[What you have to do]
Copy each line of the listing where the word "else" can be found.

========

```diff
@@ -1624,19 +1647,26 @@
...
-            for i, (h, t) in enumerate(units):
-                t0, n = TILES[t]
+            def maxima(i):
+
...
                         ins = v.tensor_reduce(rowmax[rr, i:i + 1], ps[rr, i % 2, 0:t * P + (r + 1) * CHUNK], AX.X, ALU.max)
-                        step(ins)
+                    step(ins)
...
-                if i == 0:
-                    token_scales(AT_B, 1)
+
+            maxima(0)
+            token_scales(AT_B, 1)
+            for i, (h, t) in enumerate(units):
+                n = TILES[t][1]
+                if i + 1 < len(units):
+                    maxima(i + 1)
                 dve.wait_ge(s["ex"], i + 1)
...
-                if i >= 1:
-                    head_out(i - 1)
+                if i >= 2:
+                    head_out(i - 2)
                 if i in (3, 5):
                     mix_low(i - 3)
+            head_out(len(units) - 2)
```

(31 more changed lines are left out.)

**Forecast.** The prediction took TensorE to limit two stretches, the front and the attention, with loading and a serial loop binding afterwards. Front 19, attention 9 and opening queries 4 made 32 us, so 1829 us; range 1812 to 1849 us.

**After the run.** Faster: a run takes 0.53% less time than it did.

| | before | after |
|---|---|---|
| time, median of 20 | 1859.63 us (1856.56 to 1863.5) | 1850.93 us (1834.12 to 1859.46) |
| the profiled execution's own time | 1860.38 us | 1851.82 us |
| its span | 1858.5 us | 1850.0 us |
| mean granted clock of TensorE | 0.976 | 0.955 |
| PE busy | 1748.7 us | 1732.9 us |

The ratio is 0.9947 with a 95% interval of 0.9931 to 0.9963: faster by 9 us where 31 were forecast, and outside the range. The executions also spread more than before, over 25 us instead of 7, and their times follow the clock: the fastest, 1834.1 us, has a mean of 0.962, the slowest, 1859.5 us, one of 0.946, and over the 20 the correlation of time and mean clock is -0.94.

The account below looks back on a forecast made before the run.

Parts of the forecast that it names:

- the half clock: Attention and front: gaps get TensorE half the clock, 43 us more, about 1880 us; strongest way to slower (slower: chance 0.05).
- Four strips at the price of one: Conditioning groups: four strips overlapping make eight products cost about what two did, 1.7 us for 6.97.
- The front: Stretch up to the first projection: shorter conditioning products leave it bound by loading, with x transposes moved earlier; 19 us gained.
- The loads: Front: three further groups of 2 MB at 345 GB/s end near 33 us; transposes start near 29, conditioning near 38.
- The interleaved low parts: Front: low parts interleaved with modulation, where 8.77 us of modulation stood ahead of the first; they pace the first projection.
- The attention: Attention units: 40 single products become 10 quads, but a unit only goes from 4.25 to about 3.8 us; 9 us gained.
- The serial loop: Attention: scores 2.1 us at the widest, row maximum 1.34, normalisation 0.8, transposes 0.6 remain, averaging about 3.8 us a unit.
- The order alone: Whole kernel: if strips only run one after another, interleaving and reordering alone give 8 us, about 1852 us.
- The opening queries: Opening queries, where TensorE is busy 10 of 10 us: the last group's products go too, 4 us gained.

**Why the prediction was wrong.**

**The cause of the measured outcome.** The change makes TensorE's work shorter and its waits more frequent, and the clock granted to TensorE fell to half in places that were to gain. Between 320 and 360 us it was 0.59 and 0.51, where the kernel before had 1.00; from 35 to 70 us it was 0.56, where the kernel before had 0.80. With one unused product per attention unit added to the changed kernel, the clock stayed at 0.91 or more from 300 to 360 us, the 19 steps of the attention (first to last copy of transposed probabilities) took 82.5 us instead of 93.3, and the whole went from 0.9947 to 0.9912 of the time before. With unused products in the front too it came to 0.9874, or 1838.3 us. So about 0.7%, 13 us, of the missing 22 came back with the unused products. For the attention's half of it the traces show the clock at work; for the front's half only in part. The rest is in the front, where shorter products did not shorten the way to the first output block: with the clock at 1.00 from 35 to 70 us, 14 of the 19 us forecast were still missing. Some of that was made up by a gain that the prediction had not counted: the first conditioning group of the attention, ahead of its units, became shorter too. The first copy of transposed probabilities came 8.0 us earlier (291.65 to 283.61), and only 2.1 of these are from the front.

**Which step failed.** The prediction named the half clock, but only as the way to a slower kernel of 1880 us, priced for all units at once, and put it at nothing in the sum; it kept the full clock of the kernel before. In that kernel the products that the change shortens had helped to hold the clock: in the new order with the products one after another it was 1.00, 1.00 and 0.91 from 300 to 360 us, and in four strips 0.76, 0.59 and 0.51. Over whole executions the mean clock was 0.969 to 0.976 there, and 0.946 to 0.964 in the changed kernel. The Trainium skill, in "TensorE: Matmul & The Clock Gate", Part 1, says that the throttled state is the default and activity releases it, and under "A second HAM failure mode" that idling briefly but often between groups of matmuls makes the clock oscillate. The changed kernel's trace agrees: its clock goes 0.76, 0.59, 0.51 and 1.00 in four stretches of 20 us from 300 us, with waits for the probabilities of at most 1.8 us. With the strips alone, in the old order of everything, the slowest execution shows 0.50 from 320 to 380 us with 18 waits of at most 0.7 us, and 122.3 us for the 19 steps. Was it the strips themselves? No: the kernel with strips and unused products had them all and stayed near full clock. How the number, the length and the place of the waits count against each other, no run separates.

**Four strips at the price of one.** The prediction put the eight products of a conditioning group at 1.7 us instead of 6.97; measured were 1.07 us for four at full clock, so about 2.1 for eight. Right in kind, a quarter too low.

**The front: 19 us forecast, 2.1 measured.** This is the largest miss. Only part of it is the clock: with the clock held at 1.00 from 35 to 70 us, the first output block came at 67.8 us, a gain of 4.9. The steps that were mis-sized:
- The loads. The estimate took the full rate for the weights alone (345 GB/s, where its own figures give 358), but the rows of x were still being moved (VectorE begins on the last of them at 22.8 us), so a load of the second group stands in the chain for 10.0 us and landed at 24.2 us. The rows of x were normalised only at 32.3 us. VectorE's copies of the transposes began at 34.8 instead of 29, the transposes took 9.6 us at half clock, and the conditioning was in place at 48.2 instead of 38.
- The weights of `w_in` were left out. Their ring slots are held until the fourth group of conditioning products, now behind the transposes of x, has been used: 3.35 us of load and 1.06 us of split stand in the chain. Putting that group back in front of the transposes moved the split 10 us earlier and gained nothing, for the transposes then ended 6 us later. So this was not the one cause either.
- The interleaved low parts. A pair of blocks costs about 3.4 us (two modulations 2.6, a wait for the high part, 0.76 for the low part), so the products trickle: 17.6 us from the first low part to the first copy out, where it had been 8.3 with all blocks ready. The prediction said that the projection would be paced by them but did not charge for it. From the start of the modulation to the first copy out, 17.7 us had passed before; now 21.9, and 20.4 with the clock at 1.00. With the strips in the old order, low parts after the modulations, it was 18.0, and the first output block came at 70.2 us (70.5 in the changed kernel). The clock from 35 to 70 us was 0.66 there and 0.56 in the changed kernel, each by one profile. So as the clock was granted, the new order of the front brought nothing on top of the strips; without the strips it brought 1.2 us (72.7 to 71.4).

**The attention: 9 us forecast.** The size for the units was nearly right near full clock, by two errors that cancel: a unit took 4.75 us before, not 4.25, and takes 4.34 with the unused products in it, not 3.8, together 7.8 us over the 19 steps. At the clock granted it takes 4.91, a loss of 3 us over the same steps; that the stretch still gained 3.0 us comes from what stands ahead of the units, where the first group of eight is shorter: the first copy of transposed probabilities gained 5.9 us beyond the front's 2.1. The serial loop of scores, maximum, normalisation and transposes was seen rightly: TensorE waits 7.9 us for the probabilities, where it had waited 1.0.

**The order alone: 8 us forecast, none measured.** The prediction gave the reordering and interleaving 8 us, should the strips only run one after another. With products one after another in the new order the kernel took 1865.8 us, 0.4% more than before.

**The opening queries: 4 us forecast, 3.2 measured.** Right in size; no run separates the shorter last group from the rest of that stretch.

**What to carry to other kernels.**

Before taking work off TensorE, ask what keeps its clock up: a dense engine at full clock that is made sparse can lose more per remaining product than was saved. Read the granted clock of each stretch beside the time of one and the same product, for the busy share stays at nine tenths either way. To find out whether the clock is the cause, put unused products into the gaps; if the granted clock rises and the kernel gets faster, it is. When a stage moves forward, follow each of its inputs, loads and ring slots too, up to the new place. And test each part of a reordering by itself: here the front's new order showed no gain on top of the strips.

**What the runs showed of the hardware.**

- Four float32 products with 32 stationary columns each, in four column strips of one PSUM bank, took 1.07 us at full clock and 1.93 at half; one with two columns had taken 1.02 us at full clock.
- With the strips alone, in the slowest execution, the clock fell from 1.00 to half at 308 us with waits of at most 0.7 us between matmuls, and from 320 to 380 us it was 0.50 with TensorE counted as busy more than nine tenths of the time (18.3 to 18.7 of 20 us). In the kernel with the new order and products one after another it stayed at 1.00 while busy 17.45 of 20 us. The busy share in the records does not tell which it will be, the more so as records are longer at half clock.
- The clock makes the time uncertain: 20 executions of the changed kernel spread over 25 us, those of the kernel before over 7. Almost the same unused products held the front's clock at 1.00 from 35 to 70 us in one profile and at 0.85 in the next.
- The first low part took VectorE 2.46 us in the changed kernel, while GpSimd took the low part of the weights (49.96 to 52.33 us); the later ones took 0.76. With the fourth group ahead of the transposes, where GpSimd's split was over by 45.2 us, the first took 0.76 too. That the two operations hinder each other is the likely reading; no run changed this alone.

========

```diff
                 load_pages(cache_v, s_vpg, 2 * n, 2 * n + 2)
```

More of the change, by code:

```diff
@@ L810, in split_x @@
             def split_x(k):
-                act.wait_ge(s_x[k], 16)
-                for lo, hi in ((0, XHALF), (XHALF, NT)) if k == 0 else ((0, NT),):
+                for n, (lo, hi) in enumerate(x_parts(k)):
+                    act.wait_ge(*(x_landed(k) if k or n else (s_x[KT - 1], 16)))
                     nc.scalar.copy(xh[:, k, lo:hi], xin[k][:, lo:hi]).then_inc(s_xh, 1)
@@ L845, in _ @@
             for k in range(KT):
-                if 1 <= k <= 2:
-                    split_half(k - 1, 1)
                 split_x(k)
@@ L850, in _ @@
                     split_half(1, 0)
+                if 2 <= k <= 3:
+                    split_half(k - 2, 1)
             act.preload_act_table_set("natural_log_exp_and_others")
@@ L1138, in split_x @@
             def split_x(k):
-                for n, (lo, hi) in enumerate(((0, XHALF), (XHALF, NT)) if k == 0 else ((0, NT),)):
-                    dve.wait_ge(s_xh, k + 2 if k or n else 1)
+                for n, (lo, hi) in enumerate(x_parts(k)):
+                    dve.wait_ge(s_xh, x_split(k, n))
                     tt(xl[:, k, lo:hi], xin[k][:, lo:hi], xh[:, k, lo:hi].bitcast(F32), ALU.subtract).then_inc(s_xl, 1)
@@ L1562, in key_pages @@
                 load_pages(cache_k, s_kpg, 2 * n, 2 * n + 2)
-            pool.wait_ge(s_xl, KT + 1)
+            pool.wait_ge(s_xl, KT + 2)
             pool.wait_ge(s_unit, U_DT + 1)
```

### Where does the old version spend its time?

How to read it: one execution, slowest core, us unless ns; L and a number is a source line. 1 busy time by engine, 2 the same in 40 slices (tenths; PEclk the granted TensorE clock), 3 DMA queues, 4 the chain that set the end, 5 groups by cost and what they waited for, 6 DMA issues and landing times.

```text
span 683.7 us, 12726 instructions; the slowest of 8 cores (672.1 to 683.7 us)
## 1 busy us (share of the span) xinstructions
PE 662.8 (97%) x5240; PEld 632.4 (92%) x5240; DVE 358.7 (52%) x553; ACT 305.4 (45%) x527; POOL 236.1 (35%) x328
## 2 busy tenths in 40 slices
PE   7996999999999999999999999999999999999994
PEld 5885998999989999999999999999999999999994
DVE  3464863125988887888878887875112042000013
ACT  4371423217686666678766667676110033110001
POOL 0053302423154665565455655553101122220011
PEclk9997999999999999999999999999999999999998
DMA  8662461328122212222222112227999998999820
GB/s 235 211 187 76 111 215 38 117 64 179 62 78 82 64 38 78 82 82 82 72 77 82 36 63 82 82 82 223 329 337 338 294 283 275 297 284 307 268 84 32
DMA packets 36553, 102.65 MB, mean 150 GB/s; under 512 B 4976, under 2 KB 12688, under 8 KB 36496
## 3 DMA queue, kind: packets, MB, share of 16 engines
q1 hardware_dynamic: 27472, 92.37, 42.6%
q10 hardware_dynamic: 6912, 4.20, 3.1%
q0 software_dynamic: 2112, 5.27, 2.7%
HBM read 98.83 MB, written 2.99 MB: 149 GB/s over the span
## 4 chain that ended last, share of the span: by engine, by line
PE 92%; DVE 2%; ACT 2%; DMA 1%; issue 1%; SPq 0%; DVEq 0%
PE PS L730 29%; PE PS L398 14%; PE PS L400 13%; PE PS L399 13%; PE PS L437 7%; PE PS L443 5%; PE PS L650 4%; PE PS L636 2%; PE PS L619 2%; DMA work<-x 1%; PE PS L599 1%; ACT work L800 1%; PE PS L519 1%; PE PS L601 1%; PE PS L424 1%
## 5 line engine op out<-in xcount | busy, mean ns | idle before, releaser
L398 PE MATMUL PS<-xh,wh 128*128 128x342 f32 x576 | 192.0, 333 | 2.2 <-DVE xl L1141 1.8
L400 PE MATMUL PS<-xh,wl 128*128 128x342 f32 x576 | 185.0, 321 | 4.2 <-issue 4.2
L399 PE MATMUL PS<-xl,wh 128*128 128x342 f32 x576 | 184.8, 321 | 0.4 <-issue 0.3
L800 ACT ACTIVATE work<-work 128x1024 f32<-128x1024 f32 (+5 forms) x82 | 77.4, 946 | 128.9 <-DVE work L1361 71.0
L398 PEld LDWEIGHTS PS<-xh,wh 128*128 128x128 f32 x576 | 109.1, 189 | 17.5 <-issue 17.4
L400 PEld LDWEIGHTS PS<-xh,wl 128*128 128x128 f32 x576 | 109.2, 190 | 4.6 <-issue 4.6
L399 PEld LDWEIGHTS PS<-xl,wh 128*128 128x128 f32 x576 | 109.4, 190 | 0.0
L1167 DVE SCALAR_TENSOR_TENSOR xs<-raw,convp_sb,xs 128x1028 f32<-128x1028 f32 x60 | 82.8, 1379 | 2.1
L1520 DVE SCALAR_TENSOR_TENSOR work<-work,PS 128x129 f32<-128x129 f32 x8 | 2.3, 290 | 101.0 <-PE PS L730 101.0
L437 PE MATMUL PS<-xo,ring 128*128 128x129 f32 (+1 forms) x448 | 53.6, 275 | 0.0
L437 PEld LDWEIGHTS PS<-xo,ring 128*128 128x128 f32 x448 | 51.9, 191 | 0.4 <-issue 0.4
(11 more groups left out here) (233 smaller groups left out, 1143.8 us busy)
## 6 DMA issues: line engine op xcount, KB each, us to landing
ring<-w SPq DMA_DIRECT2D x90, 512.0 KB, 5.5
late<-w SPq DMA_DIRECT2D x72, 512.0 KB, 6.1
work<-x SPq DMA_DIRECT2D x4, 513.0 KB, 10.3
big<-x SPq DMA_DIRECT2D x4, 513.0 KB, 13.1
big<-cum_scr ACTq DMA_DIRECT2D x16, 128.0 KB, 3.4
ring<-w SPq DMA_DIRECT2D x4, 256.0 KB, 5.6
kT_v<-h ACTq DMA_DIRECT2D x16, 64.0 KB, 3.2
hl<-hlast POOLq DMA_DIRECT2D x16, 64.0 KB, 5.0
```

========

[Answer to this exercise]
-                for lo, hi in ((0, XHALF), (XHALF, NT)) if k == 0 else ((0, NT),):
+                    act.wait_ge(*(x_landed(k) if k or n else (s_x[KT - 1], 16)))
-                for n, (lo, hi) in enumerate(((0, XHALF), (XHALF, NT)) if k == 0 else ((0, NT),)):
-                    dve.wait_ge(s_xh, k + 2 if k or n else 1)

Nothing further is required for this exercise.